:: ASSIGNMENT ::
Search the records for the word "reference" and copy every line in which it occurs.

:: RECORDS FOR THIS EXERCISE ::

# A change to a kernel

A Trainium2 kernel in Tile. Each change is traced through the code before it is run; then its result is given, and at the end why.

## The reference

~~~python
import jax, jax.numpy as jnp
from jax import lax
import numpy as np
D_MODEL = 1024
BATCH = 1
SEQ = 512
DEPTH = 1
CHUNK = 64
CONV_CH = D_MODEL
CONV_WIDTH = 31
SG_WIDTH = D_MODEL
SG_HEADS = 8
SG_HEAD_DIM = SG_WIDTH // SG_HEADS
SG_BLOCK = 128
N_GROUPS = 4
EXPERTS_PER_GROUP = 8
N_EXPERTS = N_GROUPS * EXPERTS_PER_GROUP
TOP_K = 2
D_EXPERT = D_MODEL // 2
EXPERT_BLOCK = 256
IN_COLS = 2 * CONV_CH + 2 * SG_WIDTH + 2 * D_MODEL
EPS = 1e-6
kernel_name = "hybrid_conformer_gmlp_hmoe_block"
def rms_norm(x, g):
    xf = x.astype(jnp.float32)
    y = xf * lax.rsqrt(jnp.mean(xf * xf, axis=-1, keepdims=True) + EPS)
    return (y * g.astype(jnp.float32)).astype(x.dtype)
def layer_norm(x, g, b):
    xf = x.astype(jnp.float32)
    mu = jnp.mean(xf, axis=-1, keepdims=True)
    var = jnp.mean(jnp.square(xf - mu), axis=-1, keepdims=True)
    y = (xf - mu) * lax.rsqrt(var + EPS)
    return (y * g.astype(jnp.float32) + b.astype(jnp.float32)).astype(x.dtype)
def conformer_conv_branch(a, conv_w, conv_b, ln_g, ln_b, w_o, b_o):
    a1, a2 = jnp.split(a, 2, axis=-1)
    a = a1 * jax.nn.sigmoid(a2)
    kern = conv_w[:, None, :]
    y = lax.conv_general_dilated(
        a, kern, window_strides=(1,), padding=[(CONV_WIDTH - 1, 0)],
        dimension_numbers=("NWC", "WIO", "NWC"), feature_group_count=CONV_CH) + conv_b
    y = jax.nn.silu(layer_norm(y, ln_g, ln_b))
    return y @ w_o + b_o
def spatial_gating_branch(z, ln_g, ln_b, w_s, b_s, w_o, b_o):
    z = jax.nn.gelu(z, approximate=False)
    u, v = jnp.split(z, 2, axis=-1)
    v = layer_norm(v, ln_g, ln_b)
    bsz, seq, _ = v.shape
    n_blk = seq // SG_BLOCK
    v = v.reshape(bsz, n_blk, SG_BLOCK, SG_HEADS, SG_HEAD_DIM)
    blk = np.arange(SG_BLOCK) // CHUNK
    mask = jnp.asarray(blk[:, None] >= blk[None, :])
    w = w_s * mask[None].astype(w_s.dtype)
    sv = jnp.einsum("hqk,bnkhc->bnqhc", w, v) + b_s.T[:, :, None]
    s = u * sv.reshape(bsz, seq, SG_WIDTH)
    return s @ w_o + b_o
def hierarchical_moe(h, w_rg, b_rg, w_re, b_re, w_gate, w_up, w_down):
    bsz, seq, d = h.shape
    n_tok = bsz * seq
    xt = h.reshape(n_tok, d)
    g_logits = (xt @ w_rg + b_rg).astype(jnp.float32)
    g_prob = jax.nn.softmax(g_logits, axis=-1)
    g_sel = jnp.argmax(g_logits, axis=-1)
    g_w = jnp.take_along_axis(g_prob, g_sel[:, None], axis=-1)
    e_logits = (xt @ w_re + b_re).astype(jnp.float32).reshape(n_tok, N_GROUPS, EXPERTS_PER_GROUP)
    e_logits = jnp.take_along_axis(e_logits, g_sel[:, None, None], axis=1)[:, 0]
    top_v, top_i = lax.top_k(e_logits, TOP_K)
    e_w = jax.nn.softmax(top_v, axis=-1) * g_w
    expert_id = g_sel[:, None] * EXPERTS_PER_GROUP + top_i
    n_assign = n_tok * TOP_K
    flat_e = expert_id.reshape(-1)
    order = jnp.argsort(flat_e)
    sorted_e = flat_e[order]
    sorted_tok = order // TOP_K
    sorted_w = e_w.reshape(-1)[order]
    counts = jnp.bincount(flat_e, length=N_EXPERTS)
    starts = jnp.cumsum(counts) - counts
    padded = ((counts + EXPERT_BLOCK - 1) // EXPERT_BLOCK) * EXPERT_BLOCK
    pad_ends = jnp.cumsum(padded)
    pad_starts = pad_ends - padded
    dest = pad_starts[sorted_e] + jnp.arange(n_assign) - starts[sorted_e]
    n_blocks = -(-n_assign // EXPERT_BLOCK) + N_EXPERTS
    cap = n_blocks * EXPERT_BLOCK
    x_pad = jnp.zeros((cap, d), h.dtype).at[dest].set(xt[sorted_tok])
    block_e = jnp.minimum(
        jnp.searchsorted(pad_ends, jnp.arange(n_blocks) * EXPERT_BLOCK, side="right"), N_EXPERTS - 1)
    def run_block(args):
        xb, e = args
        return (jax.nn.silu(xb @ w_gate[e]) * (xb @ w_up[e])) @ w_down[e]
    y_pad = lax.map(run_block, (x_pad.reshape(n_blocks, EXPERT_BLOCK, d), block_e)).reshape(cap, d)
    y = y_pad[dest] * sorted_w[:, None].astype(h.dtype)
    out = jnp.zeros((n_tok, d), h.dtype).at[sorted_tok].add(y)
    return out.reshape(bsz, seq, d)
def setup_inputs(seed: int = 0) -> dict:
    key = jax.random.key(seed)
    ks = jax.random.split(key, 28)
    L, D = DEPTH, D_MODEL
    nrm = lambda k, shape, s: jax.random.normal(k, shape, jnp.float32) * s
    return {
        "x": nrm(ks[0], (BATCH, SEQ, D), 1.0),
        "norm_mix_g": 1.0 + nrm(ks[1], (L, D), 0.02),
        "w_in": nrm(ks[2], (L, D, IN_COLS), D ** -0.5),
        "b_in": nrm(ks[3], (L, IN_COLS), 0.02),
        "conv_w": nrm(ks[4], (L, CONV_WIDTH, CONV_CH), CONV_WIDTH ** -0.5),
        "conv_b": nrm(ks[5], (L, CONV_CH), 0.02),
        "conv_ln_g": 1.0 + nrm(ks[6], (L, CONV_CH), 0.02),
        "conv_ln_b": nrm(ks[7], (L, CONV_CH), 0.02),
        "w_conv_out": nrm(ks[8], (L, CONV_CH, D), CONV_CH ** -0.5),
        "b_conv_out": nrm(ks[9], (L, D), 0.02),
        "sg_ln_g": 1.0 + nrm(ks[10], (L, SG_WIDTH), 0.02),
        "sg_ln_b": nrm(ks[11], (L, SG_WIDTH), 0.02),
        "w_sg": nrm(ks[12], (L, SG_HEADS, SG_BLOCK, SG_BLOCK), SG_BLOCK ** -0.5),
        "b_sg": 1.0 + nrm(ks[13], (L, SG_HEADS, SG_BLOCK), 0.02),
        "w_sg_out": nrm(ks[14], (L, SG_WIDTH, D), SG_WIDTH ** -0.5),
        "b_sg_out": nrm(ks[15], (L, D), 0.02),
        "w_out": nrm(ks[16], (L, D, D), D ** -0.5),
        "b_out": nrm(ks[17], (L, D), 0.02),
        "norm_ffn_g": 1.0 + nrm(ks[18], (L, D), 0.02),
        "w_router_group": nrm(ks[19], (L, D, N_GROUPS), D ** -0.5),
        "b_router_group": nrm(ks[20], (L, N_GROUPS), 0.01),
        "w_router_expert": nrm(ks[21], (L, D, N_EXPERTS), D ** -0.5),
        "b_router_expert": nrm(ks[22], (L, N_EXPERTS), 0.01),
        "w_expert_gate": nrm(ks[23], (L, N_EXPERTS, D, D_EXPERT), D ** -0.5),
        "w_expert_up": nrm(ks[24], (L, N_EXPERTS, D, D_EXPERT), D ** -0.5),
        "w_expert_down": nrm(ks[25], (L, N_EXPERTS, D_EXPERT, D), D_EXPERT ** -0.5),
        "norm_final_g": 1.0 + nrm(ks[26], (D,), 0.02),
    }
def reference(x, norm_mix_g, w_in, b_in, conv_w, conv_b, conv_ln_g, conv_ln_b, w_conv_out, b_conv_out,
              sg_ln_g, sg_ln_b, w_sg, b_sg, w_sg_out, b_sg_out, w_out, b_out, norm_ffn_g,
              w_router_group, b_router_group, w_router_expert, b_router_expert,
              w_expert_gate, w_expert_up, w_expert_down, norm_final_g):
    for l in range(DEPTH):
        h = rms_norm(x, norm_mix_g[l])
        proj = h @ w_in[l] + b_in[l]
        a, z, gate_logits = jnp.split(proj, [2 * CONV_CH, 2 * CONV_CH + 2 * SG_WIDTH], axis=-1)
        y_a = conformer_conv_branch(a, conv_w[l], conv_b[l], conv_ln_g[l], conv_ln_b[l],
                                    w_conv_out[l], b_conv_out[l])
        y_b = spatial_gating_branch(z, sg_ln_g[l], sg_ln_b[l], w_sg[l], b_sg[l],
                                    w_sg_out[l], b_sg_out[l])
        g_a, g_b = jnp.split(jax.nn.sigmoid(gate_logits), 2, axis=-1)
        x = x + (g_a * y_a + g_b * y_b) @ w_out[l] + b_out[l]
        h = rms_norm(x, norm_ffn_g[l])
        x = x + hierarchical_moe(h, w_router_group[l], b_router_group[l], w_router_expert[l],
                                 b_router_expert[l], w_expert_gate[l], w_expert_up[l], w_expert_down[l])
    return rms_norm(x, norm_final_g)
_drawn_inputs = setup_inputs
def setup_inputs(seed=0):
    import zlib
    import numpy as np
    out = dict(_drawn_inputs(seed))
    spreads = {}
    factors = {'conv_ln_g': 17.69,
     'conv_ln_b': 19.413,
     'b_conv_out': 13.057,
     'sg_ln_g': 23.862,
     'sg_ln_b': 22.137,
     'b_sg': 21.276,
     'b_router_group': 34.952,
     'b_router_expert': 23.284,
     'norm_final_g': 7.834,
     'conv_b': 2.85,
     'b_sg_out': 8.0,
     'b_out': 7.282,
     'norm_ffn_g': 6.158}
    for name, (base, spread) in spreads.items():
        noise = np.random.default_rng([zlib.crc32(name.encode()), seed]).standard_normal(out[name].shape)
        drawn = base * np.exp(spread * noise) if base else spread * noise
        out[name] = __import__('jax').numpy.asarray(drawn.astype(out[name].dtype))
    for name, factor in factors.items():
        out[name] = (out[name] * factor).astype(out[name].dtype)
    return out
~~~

:: RESPONSE ::
## The reference
def reference(x, norm_mix_g, w_in, b_in, conv_w, conv_b, conv_ln_g, conv_ln_b, w_conv_out, b_conv_out,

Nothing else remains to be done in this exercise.